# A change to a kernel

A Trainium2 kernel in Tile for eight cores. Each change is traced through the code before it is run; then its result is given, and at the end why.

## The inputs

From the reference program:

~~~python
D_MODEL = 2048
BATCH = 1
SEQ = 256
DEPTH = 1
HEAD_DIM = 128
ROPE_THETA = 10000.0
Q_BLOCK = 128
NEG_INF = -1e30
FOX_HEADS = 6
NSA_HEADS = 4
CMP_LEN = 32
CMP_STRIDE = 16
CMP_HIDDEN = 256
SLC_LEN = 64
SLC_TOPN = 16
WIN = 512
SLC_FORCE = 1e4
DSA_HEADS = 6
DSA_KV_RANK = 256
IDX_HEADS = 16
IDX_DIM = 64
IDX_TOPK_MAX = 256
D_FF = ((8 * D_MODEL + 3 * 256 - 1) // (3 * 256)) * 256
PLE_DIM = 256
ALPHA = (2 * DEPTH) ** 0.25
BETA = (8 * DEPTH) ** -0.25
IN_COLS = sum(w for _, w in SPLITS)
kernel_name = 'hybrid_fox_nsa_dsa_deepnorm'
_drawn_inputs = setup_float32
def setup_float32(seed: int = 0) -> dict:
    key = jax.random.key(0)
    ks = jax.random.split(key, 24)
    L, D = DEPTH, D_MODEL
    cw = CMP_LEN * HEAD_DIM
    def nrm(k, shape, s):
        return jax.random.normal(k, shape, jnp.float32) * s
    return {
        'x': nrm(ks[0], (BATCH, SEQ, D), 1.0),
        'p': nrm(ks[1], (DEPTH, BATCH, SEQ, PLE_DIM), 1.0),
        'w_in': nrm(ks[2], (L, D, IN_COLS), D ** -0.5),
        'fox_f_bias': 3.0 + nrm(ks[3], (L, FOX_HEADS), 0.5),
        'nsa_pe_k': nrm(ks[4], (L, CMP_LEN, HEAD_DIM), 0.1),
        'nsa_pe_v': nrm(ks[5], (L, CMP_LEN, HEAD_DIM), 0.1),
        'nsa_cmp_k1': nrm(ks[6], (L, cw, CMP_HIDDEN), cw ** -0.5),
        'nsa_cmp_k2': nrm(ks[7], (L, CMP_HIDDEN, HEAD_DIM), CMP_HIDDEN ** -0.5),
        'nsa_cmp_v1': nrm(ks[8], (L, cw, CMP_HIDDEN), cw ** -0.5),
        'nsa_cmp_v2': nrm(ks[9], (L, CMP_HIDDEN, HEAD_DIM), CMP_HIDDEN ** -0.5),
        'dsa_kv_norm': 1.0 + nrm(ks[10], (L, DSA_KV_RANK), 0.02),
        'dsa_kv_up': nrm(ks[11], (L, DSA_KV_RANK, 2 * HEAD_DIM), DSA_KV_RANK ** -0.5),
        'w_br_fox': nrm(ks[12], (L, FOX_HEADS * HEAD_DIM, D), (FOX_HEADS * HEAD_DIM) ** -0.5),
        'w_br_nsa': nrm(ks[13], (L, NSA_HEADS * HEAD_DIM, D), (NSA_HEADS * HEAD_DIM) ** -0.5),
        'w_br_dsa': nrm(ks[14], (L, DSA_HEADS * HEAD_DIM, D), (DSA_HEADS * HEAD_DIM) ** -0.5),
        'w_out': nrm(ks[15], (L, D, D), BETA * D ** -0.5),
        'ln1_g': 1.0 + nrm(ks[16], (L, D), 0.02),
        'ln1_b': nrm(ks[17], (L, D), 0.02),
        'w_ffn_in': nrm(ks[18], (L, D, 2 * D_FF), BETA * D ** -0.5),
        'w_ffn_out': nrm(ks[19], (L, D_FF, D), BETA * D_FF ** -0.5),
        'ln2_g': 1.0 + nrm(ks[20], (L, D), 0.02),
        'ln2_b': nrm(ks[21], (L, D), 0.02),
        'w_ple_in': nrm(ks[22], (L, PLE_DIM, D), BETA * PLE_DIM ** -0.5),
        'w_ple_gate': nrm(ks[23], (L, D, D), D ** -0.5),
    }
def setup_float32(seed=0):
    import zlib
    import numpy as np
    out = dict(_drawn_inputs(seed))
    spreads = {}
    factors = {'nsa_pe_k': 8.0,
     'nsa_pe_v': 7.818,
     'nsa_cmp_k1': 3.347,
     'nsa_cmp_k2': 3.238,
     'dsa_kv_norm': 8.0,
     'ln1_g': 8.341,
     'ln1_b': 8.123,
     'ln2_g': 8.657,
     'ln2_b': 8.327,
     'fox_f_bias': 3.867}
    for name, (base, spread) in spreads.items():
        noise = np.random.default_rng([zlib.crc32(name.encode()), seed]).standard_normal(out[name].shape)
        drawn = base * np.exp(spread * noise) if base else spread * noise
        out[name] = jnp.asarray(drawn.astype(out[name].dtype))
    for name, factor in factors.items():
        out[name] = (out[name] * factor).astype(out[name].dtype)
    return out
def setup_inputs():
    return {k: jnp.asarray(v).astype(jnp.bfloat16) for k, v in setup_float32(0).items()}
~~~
****
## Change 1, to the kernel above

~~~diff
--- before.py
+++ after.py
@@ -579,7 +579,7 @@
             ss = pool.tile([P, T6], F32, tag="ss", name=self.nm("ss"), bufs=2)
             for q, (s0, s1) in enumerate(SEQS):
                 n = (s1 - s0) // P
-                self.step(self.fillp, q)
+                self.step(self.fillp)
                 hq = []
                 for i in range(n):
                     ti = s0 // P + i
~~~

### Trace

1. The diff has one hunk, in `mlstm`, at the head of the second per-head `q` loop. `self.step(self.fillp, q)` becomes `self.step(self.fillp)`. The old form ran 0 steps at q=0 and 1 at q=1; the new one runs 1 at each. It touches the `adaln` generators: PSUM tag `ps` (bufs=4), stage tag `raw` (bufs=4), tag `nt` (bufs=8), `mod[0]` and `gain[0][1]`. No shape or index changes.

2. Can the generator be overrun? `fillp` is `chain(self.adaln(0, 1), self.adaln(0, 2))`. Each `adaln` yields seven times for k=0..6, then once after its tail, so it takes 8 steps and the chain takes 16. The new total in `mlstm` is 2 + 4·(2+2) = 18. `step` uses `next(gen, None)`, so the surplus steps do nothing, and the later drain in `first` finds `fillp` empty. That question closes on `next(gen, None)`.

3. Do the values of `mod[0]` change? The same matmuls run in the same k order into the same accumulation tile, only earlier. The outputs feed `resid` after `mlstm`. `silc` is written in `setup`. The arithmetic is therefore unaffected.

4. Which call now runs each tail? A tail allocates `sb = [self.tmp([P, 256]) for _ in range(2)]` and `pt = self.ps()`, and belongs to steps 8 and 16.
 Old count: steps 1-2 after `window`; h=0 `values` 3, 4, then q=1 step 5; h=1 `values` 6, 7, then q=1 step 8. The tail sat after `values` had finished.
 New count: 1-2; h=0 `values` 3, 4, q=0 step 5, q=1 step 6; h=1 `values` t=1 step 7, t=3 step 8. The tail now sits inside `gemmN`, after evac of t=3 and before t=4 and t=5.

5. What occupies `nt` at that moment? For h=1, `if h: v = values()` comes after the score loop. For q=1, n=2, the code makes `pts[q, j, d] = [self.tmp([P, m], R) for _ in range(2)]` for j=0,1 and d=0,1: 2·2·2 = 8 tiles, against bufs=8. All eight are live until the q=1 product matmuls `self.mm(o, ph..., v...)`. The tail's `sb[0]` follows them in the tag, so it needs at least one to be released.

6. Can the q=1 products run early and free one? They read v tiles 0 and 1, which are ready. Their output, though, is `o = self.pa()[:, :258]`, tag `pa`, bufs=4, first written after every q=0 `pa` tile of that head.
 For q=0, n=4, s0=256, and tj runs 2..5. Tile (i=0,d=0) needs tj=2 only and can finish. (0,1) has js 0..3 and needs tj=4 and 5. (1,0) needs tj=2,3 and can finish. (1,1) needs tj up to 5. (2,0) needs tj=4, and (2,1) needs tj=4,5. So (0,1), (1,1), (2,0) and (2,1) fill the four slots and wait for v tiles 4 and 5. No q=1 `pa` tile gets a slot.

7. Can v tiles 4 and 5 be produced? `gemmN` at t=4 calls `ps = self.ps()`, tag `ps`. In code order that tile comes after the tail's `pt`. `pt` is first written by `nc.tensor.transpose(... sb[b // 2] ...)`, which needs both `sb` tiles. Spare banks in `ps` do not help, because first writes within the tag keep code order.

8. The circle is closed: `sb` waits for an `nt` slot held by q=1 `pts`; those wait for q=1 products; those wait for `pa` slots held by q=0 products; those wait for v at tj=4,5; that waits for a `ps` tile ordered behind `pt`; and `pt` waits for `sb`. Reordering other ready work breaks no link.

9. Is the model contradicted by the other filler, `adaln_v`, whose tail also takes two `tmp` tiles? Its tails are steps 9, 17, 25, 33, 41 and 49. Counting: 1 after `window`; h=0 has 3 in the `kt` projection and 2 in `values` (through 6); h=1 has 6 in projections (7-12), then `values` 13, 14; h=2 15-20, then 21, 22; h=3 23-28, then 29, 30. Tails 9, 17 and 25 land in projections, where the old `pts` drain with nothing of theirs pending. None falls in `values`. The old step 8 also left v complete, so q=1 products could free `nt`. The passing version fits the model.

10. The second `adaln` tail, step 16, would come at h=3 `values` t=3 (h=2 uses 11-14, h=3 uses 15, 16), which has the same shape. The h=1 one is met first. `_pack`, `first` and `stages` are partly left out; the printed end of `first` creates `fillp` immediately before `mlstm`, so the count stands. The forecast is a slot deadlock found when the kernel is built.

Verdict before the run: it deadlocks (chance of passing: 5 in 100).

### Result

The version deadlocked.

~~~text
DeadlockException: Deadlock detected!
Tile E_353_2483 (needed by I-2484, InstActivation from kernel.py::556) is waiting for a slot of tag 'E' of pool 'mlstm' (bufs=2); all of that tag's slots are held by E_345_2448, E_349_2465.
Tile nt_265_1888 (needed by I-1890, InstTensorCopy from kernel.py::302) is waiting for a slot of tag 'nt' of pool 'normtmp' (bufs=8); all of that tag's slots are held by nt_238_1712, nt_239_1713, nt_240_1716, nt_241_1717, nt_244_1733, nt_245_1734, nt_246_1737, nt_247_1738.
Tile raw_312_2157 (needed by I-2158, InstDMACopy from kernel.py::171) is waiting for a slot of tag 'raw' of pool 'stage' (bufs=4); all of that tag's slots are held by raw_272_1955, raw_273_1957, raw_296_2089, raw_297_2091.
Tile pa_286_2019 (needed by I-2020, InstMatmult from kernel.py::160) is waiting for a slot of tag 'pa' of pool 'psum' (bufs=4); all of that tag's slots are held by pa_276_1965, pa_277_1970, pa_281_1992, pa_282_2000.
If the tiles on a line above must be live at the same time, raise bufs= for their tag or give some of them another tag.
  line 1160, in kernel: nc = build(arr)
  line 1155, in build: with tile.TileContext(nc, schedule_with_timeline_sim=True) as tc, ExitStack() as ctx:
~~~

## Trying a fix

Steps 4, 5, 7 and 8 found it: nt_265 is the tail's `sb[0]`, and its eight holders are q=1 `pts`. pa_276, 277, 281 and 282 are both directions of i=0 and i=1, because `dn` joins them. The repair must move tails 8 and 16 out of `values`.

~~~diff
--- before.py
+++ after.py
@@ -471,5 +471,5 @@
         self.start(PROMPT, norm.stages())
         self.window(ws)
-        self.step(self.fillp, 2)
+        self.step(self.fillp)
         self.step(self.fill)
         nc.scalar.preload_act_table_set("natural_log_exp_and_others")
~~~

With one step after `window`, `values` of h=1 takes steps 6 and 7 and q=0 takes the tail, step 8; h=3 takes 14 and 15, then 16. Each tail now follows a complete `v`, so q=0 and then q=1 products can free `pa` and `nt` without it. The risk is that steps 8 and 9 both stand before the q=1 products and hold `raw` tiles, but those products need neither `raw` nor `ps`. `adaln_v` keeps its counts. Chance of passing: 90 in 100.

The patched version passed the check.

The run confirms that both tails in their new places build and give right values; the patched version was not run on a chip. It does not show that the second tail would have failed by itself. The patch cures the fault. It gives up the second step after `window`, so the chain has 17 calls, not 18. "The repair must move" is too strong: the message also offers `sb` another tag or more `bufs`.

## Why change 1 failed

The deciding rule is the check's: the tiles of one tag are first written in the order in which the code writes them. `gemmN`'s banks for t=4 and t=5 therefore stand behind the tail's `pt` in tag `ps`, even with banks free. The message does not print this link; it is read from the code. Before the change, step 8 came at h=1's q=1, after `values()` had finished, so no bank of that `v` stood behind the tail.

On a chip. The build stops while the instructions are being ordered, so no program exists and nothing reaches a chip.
****
Everything starting at the line containing "# A change to a kernel" and ending at the line containing "IDX_HEADS = 16" in the records above should be repeated exactly, and only that.

# A change to a kernel

A Trainium2 kernel in Tile for eight cores. Each change is traced through the code before it is run; then its result is given, and at the end why.

## The inputs

From the reference program:

~~~python
D_MODEL = 2048
BATCH = 1
SEQ = 256
DEPTH = 1
HEAD_DIM = 128
ROPE_THETA = 10000.0
Q_BLOCK = 128
NEG_INF = -1e30
FOX_HEADS = 6
NSA_HEADS = 4
CMP_LEN = 32
CMP_STRIDE = 16
CMP_HIDDEN = 256
SLC_LEN = 64
SLC_TOPN = 16
WIN = 512
SLC_FORCE = 1e4
DSA_HEADS = 6
DSA_KV_RANK = 256
IDX_HEADS = 16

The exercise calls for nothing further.